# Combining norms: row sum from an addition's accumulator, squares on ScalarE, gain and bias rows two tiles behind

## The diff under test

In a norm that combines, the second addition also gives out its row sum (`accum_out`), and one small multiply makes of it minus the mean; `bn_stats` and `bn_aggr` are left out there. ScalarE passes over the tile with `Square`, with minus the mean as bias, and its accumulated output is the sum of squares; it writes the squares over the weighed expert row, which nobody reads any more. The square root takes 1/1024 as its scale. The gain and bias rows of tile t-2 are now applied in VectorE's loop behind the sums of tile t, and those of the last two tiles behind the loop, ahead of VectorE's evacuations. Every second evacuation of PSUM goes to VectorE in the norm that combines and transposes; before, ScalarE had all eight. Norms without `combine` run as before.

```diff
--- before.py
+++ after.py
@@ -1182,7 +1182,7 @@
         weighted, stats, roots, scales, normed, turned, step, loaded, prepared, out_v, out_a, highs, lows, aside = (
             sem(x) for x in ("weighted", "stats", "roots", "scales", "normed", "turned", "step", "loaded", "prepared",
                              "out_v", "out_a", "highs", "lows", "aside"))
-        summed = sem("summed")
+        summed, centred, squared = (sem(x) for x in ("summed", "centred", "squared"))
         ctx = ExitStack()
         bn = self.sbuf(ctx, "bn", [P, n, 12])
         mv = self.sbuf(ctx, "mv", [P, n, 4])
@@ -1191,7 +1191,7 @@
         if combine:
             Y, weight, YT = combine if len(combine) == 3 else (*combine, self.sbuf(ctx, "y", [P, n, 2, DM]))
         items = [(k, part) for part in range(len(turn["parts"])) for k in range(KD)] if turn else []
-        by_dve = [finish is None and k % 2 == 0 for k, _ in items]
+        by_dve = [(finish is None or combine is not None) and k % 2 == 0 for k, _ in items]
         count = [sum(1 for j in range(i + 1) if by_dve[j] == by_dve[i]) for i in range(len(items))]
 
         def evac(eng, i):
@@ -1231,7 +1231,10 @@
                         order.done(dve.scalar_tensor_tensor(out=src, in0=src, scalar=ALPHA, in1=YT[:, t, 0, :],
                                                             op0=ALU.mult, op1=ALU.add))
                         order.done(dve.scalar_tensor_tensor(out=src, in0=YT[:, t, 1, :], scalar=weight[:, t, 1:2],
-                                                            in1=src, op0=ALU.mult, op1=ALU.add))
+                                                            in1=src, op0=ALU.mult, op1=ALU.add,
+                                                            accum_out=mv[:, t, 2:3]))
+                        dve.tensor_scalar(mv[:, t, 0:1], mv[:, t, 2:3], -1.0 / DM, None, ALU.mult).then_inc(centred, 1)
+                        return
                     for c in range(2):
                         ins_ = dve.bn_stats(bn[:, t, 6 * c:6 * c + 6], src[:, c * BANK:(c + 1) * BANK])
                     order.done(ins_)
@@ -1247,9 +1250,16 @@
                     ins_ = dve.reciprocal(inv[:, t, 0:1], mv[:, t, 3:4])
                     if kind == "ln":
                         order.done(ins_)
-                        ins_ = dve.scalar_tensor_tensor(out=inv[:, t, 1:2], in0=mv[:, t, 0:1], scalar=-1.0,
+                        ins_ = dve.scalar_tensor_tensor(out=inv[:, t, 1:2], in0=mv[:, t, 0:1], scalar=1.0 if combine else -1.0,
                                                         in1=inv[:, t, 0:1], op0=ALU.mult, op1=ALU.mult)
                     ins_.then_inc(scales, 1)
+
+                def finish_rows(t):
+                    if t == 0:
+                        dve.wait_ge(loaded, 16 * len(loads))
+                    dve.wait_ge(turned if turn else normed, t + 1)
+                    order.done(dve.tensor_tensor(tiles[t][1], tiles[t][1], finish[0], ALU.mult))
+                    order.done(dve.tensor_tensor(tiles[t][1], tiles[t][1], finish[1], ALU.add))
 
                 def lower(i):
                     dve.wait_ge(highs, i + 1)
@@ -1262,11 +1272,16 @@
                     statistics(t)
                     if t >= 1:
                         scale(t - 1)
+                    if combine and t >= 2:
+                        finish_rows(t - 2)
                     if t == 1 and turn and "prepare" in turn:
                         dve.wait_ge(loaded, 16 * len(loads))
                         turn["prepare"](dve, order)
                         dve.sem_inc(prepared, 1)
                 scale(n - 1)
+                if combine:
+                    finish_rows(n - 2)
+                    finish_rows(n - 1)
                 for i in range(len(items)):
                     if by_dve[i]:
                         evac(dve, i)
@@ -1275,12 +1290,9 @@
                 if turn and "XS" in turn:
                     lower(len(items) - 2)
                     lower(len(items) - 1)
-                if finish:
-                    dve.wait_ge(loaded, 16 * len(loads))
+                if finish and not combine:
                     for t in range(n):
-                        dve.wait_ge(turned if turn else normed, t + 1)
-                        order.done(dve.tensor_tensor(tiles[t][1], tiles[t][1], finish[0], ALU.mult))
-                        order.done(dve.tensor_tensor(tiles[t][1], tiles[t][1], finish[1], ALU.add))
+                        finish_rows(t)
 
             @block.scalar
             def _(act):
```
__________________________________________________
*Task details:* Would you please transcribe the records above in full and exactly?

*Output for this task:*
# Combining norms: row sum from an addition's accumulator, squares on ScalarE, gain and bias rows two tiles behind

## The diff under test

In a norm that combines, the second addition also gives out its row sum (`accum_out`), and one small multiply makes of it minus the mean; `bn_stats` and `bn_aggr` are left out there. ScalarE passes over the tile with `Square`, with minus the mean as bias, and its accumulated output is the sum of squares; it writes the squares over the weighed expert row, which nobody reads any more. The square root takes 1/1024 as its scale. The gain and bias rows of tile t-2 are now applied in VectorE's loop behind the sums of tile t, and those of the last two tiles behind the loop, ahead of VectorE's evacuations. Every second evacuation of PSUM goes to VectorE in the norm that combines and transposes; before, ScalarE had all eight. Norms without `combine` run as before.

```diff
--- before.py
+++ after.py
@@ -1182,7 +1182,7 @@
         weighted, stats, roots, scales, normed, turned, step, loaded, prepared, out_v, out_a, highs, lows, aside = (
             sem(x) for x in ("weighted", "stats", "roots", "scales", "normed", "turned", "step", "loaded", "prepared",
                              "out_v", "out_a", "highs", "lows", "aside"))
-        summed = sem("summed")
+        summed, centred, squared = (sem(x) for x in ("summed", "centred", "squared"))
         ctx = ExitStack()
         bn = self.sbuf(ctx, "bn", [P, n, 12])
         mv = self.sbuf(ctx, "mv", [P, n, 4])
@@ -1191,7 +1191,7 @@
         if combine:
             Y, weight, YT = combine if len(combine) == 3 else (*combine, self.sbuf(ctx, "y", [P, n, 2, DM]))
         items = [(k, part) for part in range(len(turn["parts"])) for k in range(KD)] if turn else []
-        by_dve = [finish is None and k % 2 == 0 for k, _ in items]
+        by_dve = [(finish is None or combine is not None) and k % 2 == 0 for k, _ in items]
         count = [sum(1 for j in range(i + 1) if by_dve[j] == by_dve[i]) for i in range(len(items))]
 
         def evac(eng, i):
@@ -1231,7 +1231,10 @@
                         order.done(dve.scalar_tensor_tensor(out=src, in0=src, scalar=ALPHA, in1=YT[:, t, 0, :],
                                                             op0=ALU.mult, op1=ALU.add))
                         order.done(dve.scalar_tensor_tensor(out=src, in0=YT[:, t, 1, :], scalar=weight[:, t, 1:2],
-                                                            in1=src, op0=ALU.mult, op1=ALU.add))
+                                                            in1=src, op0=ALU.mult, op1=ALU.add,
+                                                            accum_out=mv[:, t, 2:3]))
+                        dve.tensor_scalar(mv[:, t, 0:1], mv[:, t, 2:3], -1.0 / DM, None, ALU.mult).then_inc(centred, 1)
+                        return
                     for c in range(2):
                         ins_ = dve.bn_stats(bn[:, t, 6 * c:6 * c + 6], src[:, c * BANK:(c + 1) * BANK])
                     order.done(ins_)
@@ -1247,9 +1250,16 @@
                     ins_ = dve.reciprocal(inv[:, t, 0:1], mv[:, t, 3:4])
                     if kind == "ln":
                         order.done(ins_)
-                        ins_ = dve.scalar_tensor_tensor(out=inv[:, t, 1:2], in0=mv[:, t, 0:1], scalar=-1.0,
+                        ins_ = dve.scalar_tensor_tensor(out=inv[:, t, 1:2], in0=mv[:, t, 0:1], scalar=1.0 if combine else -1.0,
                                                         in1=inv[:, t, 0:1], op0=ALU.mult, op1=ALU.mult)
                     ins_.then_inc(scales, 1)
+
+                def finish_rows(t):
+                    if t == 0:
+                        dve.wait_ge(loaded, 16 * len(loads))
+                    dve.wait_ge(turned if turn else normed, t + 1)
+                    order.done(dve.tensor_tensor(tiles[t][1], tiles[t][1], finish[0], ALU.mult))
+                    order.done(dve.tensor_tensor(tiles[t][1], tiles[t][1], finish[1], ALU.add))
 
                 def lower(i):
                     dve.wait_ge(highs, i + 1)
@@ -1262,11 +1272,16 @@
                     statistics(t)
                     if t >= 1:
                         scale(t - 1)
+                    if combine and t >= 2:
+                        finish_rows(t - 2)
                     if t == 1 and turn and "prepare" in turn:
                         dve.wait_ge(loaded, 16 * len(loads))
                         turn["prepare"](dve, order)
                         dve.sem_inc(prepared, 1)
                 scale(n - 1)
+                if combine:
+                    finish_rows(n - 2)
+                    finish_rows(n - 1)
                 for i in range(len(items)):
                     if by_dve[i]:
                         evac(dve, i)
@@ -1275,12 +1290,9 @@
                 if turn and "XS" in turn:
                     lower(len(items) - 2)
                     lower(len(items) - 1)
-                if finish:
-                    dve.wait_ge(loaded, 16 * len(loads))
+                if finish and not combine:
                     for t in range(n):
-                        dve.wait_ge(turned if turn else normed, t + 1)
-                        order.done(dve.tensor_tensor(tiles[t][1], tiles[t][1], finish[0], ALU.mult))
-                        order.done(dve.tensor_tensor(tiles[t][1], tiles[t][1], finish[1], ALU.add))
+                        finish_rows(t)
 
             @block.scalar
             def _(act):
```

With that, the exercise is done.